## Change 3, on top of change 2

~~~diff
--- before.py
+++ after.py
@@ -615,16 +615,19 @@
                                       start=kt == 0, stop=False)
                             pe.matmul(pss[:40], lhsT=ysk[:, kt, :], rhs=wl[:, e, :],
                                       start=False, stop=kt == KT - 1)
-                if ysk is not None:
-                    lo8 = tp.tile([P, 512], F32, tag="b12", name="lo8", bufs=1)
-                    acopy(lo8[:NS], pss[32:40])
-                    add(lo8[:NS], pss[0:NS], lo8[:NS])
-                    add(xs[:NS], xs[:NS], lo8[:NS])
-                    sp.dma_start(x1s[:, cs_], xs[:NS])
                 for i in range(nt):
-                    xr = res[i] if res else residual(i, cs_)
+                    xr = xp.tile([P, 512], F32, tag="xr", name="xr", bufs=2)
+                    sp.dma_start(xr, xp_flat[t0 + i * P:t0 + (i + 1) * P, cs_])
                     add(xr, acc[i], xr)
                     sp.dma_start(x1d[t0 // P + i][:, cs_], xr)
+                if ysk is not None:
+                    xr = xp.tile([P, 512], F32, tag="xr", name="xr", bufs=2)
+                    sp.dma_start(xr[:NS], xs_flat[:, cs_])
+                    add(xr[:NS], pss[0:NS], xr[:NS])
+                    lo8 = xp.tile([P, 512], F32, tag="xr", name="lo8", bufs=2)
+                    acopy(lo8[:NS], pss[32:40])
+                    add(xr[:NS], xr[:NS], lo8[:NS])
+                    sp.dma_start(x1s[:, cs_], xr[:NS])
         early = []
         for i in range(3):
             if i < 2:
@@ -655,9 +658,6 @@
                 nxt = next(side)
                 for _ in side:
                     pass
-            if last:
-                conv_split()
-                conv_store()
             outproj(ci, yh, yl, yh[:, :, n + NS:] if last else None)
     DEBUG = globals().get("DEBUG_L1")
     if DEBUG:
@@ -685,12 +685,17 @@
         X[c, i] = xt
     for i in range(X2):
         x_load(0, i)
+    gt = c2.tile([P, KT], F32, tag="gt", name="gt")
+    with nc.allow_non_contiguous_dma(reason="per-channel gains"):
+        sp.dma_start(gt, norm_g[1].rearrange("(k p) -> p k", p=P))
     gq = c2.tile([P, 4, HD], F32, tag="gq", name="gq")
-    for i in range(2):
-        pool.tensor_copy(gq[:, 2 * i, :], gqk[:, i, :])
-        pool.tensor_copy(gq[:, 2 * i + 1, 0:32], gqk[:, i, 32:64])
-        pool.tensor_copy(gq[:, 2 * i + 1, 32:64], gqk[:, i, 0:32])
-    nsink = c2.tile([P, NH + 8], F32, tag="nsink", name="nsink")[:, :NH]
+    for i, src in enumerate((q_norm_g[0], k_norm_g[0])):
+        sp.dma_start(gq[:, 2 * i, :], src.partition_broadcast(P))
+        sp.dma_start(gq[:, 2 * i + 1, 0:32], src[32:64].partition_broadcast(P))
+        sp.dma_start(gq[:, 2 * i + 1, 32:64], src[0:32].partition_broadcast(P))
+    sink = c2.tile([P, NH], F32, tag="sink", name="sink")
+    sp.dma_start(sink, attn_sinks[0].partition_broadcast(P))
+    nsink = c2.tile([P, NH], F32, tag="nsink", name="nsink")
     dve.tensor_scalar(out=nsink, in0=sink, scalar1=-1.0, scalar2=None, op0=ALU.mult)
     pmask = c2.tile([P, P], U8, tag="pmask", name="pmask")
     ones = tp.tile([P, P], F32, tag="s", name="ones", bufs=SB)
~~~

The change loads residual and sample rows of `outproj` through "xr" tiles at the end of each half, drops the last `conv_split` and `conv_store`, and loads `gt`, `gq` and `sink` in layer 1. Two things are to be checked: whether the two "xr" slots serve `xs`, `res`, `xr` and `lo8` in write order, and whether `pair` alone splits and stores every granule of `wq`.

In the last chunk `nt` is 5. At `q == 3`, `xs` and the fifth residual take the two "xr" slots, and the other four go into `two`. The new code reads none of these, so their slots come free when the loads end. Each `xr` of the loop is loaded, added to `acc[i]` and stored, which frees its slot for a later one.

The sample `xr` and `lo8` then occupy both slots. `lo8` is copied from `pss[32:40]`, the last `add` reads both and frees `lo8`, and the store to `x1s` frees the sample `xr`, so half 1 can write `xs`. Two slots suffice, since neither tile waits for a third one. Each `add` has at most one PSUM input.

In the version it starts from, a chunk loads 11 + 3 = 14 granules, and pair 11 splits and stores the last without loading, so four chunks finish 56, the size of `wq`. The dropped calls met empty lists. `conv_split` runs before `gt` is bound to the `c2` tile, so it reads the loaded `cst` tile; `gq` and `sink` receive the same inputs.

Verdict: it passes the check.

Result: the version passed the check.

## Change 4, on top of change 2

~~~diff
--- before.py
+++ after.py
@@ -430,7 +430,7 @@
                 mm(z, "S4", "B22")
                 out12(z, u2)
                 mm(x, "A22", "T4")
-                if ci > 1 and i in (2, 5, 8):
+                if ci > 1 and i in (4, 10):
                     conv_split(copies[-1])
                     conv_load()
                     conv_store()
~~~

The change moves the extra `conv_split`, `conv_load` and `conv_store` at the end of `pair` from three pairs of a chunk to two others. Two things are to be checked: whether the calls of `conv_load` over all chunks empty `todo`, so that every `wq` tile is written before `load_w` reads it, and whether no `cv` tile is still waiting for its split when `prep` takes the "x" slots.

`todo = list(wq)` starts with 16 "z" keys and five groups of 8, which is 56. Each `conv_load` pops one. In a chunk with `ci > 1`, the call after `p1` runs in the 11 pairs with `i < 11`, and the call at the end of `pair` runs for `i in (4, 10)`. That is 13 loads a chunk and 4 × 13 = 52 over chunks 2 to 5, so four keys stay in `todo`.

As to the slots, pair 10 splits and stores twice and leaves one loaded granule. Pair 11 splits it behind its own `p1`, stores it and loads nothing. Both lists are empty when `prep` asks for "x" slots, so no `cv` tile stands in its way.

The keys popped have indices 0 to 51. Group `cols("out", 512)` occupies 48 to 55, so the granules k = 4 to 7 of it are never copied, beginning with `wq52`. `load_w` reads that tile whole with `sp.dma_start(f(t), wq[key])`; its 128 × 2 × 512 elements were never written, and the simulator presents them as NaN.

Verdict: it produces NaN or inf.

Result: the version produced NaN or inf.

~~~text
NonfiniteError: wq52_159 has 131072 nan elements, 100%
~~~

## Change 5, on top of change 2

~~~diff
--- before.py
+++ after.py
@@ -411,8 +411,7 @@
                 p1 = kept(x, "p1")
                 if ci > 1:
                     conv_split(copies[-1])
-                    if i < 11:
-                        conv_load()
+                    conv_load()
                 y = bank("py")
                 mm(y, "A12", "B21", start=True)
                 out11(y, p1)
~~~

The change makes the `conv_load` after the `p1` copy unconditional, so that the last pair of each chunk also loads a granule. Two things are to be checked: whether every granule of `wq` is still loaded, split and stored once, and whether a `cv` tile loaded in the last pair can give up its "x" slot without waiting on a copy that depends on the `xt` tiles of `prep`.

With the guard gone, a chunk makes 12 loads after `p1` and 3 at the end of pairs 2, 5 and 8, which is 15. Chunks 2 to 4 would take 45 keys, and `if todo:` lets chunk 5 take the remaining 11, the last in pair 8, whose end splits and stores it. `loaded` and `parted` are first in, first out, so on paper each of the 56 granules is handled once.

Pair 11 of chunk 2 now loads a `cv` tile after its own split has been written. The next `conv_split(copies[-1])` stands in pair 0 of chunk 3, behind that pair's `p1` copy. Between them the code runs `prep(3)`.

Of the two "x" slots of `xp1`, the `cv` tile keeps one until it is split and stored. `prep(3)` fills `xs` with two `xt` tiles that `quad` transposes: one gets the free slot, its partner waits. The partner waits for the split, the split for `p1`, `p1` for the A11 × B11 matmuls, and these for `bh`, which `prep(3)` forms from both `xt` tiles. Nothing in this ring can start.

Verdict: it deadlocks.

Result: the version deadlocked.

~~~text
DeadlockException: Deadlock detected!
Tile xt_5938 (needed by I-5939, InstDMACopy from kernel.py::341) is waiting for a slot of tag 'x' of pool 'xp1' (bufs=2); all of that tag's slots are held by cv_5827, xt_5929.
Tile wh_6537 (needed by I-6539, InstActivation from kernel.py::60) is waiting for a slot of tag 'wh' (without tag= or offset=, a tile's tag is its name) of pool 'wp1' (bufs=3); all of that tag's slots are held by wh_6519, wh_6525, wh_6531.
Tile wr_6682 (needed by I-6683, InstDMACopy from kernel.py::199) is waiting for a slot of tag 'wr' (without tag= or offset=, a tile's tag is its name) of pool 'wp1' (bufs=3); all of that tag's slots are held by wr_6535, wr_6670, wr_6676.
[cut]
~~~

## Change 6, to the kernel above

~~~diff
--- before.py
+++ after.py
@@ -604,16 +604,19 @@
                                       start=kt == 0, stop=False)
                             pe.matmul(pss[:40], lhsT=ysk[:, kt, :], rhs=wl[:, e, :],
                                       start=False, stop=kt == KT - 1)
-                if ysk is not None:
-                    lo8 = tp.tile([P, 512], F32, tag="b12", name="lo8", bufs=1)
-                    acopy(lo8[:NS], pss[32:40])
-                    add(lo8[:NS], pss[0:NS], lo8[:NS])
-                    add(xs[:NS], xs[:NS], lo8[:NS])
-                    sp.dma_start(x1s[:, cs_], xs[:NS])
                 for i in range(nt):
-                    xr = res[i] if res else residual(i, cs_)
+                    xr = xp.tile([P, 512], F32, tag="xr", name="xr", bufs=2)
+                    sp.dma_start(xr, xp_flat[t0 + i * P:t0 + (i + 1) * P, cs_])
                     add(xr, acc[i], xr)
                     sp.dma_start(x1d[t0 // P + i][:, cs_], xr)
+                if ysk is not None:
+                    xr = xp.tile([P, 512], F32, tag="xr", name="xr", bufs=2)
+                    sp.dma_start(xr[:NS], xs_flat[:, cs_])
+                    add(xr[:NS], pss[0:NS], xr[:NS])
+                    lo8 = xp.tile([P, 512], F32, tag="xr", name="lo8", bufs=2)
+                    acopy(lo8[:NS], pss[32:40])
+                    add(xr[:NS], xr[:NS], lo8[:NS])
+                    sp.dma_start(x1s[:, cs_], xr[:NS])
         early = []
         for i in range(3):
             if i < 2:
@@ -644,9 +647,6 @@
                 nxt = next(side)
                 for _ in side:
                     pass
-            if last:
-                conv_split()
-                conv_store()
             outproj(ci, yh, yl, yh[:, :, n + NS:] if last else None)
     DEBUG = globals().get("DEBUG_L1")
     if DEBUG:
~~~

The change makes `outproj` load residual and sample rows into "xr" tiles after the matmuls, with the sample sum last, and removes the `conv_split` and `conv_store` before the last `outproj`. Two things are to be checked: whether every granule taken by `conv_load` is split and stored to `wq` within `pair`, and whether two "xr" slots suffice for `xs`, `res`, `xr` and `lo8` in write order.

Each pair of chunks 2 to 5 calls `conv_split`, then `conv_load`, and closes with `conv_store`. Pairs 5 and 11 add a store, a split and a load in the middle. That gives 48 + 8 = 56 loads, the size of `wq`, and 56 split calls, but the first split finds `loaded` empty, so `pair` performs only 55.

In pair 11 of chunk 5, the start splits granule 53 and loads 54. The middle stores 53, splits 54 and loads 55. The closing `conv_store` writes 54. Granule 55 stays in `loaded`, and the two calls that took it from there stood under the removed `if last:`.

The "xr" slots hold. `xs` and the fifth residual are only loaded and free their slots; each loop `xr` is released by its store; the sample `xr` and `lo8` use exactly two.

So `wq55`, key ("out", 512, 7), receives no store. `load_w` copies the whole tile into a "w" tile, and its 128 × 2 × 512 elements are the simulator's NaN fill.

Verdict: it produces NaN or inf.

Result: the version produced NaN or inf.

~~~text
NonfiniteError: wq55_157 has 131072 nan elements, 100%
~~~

┄┄┄┄┄┄┄┄┄┄┄┄┄┄┄┄┄┄┄┄

◆ Problem details
Your answer should be one number: how many lines in the preceding listing hold "nsink".

◆ Solution to this problem
3